_RECORDS TO USE_
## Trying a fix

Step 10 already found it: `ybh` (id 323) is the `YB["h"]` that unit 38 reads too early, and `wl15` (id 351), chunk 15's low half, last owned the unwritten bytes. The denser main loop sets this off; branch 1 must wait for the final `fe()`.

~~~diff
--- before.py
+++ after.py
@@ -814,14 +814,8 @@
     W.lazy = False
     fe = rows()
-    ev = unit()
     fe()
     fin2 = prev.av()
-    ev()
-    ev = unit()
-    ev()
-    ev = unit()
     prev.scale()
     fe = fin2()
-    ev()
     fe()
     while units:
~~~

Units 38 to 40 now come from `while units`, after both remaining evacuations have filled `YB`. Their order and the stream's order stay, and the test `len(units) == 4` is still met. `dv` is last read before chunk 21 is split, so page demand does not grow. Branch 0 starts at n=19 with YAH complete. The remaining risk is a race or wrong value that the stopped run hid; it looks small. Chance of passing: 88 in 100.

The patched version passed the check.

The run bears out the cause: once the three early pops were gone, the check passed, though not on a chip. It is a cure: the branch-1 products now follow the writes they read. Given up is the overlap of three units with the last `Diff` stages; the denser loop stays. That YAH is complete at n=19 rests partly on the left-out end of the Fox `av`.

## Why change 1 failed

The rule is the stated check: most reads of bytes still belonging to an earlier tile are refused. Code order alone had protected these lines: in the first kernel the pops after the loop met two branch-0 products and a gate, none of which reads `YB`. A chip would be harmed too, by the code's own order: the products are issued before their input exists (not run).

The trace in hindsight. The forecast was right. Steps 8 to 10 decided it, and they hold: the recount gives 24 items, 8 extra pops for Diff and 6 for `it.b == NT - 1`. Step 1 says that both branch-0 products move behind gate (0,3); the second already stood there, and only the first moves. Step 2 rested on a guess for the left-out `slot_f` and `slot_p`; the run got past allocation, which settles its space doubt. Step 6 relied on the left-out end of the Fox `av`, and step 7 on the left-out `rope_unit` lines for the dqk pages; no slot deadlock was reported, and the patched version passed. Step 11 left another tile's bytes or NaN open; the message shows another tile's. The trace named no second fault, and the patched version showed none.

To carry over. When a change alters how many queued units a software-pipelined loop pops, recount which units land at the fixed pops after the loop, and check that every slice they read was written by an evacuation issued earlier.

_WHAT NEEDS TO BE DONE_
For each record above, print an exact copy.

_EXERCISE RESPONSE_
## Trying a fix

Step 10 already found it: `ybh` (id 323) is the `YB["h"]` that unit 38 reads too early, and `wl15` (id 351), chunk 15's low half, last owned the unwritten bytes. The denser main loop sets this off; branch 1 must wait for the final `fe()`.

~~~diff
--- before.py
+++ after.py
@@ -814,14 +814,8 @@
     W.lazy = False
     fe = rows()
-    ev = unit()
     fe()
     fin2 = prev.av()
-    ev()
-    ev = unit()
-    ev()
-    ev = unit()
     prev.scale()
     fe = fin2()
-    ev()
     fe()
     while units:
~~~

Units 38 to 40 now come from `while units`, after both remaining evacuations have filled `YB`. Their order and the stream's order stay, and the test `len(units) == 4` is still met. `dv` is last read before chunk 21 is split, so page demand does not grow. Branch 0 starts at n=19 with YAH complete. The remaining risk is a race or wrong value that the stopped run hid; it looks small. Chance of passing: 88 in 100.

The patched version passed the check.

The run bears out the cause: once the three early pops were gone, the check passed, though not on a chip. It is a cure: the branch-1 products now follow the writes they read. Given up is the overlap of three units with the last `Diff` stages; the denser loop stays. That YAH is complete at n=19 rests partly on the left-out end of the Fox `av`.

## Why change 1 failed

The rule is the stated check: most reads of bytes still belonging to an earlier tile are refused. Code order alone had protected these lines: in the first kernel the pops after the loop met two branch-0 products and a gate, none of which reads `YB`. A chip would be harmed too, by the code's own order: the products are issued before their input exists (not run).

The trace in hindsight. The forecast was right. Steps 8 to 10 decided it, and they hold: the recount gives 24 items, 8 extra pops for Diff and 6 for `it.b == NT - 1`. Step 1 says that both branch-0 products move behind gate (0,3); the second already stood there, and only the first moves. Step 2 rested on a guess for the left-out `slot_f` and `slot_p`; the run got past allocation, which settles its space doubt. Step 6 relied on the left-out end of the Fox `av`, and step 7 on the left-out `rope_unit` lines for the dqk pages; no slot deadlock was reported, and the patched version passed. Step 11 left another tile's bytes or NaN open; the message shows another tile's. The trace named no second fault, and the patched version showed none.

To carry over. When a change alters how many queued units a software-pipelined loop pops, recount which units land at the fixed pops after the loop, and check that every slice they read was written by an evacuation issued earlier.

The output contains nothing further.